Records from a data source:

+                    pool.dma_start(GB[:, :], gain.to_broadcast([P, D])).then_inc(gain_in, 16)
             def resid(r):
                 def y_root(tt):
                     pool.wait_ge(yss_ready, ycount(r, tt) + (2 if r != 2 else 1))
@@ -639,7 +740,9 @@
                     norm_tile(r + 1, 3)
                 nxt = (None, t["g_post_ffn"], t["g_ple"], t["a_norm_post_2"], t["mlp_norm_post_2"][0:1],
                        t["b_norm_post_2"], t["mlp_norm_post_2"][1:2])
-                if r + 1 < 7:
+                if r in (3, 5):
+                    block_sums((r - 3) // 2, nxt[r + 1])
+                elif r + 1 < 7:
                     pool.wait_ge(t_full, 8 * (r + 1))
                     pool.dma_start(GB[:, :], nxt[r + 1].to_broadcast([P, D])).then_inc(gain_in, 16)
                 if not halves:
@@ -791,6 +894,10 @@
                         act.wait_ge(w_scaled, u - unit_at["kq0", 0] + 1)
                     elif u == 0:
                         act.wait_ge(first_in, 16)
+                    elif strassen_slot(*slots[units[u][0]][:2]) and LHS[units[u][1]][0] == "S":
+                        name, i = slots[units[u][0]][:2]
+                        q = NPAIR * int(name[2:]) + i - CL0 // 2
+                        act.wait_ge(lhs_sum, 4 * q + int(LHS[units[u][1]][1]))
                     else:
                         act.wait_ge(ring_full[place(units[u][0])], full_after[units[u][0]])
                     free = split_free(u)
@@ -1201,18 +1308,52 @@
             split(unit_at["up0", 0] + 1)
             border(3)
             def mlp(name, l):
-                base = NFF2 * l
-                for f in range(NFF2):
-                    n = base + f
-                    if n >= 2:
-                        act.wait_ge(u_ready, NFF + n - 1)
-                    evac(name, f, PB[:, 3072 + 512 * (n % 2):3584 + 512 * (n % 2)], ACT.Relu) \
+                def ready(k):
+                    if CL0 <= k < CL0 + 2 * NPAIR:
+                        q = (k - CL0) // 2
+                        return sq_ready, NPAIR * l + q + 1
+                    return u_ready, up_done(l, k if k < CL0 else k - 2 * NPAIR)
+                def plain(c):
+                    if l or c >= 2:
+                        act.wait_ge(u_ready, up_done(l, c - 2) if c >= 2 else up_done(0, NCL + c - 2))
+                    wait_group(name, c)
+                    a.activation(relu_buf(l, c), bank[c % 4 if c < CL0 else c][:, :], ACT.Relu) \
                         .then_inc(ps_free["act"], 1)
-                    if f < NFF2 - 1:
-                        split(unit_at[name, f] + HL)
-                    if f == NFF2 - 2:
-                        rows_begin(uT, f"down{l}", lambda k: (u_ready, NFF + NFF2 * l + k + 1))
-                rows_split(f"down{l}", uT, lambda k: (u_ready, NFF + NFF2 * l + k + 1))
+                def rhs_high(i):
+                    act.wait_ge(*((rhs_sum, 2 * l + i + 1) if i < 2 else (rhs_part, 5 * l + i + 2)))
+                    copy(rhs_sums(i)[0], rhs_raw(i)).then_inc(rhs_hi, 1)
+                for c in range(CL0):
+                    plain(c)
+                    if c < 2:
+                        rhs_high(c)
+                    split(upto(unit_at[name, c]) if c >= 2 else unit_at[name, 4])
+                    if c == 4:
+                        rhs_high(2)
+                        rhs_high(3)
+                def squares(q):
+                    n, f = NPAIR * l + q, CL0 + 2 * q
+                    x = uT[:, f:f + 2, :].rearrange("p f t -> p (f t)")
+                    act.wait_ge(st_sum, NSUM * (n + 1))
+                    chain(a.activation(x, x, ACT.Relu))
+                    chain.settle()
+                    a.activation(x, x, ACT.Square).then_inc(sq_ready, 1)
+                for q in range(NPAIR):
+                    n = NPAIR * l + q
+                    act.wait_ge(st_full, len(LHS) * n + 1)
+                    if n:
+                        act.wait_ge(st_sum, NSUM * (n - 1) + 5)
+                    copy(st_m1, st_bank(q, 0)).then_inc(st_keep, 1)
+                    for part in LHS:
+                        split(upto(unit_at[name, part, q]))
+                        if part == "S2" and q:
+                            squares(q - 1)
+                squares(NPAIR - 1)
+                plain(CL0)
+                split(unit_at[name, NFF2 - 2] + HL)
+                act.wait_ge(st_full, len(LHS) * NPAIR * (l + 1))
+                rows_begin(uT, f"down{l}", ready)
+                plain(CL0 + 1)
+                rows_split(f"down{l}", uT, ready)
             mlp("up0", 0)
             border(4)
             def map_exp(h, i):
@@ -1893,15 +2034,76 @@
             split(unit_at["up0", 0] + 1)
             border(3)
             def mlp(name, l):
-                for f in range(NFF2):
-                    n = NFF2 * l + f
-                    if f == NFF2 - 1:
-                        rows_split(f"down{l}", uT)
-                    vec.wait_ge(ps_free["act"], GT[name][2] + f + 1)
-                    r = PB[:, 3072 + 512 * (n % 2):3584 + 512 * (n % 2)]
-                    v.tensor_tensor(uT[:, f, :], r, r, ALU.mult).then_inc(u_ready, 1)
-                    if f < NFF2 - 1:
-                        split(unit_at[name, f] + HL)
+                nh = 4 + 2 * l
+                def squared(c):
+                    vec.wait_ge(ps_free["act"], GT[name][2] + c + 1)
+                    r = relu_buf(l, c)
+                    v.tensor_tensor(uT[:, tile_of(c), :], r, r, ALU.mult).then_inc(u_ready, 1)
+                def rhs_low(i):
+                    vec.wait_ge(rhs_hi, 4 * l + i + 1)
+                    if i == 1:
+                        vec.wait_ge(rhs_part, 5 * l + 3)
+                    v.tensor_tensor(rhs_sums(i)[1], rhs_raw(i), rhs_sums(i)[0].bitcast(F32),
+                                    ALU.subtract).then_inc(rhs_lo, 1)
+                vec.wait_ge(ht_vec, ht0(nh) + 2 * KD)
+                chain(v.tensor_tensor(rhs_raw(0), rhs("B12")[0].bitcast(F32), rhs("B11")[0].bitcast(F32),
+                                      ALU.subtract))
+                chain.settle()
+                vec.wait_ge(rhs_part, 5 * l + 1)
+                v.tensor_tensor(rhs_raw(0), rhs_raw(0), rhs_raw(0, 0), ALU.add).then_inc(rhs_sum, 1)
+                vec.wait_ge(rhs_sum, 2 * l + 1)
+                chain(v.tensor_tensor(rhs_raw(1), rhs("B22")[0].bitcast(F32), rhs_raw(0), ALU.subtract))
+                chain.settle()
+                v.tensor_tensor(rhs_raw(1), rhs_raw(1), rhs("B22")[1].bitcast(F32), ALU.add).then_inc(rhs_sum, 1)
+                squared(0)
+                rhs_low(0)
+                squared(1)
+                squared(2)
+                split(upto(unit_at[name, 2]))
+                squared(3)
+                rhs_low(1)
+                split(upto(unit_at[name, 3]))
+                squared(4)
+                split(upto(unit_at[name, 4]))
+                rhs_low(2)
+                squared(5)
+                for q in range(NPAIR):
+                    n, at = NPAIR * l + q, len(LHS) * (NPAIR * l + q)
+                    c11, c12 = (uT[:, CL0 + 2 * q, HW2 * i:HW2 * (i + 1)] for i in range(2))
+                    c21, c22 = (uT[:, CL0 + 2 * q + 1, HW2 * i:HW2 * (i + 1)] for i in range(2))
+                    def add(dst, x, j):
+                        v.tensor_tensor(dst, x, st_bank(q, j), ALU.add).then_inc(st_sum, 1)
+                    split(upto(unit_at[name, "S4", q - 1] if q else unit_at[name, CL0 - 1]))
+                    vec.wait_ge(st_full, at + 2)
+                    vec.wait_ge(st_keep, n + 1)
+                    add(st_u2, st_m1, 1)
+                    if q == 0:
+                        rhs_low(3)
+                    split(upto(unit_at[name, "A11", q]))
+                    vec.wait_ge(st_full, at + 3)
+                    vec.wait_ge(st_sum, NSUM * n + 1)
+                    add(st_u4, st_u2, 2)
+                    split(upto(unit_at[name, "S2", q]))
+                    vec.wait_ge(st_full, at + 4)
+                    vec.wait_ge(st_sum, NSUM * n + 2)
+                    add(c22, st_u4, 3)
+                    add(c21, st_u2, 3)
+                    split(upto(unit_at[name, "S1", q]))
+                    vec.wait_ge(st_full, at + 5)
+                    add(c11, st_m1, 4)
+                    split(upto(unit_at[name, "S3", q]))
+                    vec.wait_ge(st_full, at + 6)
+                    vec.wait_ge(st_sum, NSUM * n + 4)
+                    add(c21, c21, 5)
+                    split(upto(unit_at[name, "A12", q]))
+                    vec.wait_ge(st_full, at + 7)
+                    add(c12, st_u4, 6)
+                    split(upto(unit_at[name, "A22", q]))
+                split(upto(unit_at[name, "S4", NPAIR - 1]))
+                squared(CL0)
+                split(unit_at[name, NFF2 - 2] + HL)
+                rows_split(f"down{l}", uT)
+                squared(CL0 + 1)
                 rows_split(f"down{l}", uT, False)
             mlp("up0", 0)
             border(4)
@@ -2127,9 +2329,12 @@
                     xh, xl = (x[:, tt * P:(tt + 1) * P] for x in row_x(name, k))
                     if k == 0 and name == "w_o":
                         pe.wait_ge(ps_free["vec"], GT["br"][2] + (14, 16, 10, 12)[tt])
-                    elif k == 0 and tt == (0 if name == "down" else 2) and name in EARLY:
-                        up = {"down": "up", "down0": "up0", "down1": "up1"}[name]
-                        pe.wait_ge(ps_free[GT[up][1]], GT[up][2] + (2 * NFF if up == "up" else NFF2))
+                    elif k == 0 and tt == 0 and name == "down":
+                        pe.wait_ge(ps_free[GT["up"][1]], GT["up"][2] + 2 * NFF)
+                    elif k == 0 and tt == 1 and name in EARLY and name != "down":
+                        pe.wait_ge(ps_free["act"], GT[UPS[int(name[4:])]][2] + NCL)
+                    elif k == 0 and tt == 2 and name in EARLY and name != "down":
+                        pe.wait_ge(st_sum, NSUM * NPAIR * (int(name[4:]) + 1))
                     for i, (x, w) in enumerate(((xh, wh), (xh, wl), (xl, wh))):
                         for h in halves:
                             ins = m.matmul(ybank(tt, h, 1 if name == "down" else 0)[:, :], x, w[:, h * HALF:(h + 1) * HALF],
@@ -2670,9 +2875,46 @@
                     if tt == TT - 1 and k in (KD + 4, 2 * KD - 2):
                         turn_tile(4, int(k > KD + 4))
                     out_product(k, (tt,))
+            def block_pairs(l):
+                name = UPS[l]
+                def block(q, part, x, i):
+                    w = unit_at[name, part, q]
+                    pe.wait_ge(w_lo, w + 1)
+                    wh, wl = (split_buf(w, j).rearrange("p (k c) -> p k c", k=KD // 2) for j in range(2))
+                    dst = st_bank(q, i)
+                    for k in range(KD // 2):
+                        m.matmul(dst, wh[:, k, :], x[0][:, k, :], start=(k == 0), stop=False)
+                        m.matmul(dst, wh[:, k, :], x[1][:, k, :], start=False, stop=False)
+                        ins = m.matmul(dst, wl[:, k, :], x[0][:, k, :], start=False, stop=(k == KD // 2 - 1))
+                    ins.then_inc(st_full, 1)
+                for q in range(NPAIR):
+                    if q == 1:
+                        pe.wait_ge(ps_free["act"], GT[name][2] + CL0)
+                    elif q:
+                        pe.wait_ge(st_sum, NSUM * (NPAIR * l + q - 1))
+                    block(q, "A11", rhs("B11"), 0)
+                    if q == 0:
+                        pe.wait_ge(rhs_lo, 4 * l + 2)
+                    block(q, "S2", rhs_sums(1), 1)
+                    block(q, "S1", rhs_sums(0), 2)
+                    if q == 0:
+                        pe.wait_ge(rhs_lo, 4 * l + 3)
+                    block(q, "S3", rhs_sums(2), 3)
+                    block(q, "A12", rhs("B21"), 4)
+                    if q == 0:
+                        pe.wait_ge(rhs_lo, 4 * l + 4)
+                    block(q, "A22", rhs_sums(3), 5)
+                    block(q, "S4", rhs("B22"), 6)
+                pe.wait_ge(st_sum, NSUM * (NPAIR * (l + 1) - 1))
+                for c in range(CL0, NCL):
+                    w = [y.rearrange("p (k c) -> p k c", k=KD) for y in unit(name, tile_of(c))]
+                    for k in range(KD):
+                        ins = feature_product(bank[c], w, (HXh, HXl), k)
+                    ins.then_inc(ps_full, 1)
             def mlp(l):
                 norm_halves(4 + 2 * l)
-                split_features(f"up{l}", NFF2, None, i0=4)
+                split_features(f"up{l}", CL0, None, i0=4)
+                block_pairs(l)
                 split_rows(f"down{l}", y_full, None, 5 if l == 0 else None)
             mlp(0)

▶ _PROBLEM TO WORK ON_: Print the lines above from the one with "for i, (x, w)" through the one with "if tt == TT", both included, exactly as written and nothing more.

▶ _FINISHED TASK_:
                     for i, (x, w) in enumerate(((xh, wh), (xh, wl), (xl, wh))):
                         for h in halves:
                             ins = m.matmul(ybank(tt, h, 1 if name == "down" else 0)[:, :], x, w[:, h * HALF:(h + 1) * HALF],
@@ -2670,9 +2875,46 @@
                     if tt == TT - 1 and k in (KD + 4, 2 * KD - 2):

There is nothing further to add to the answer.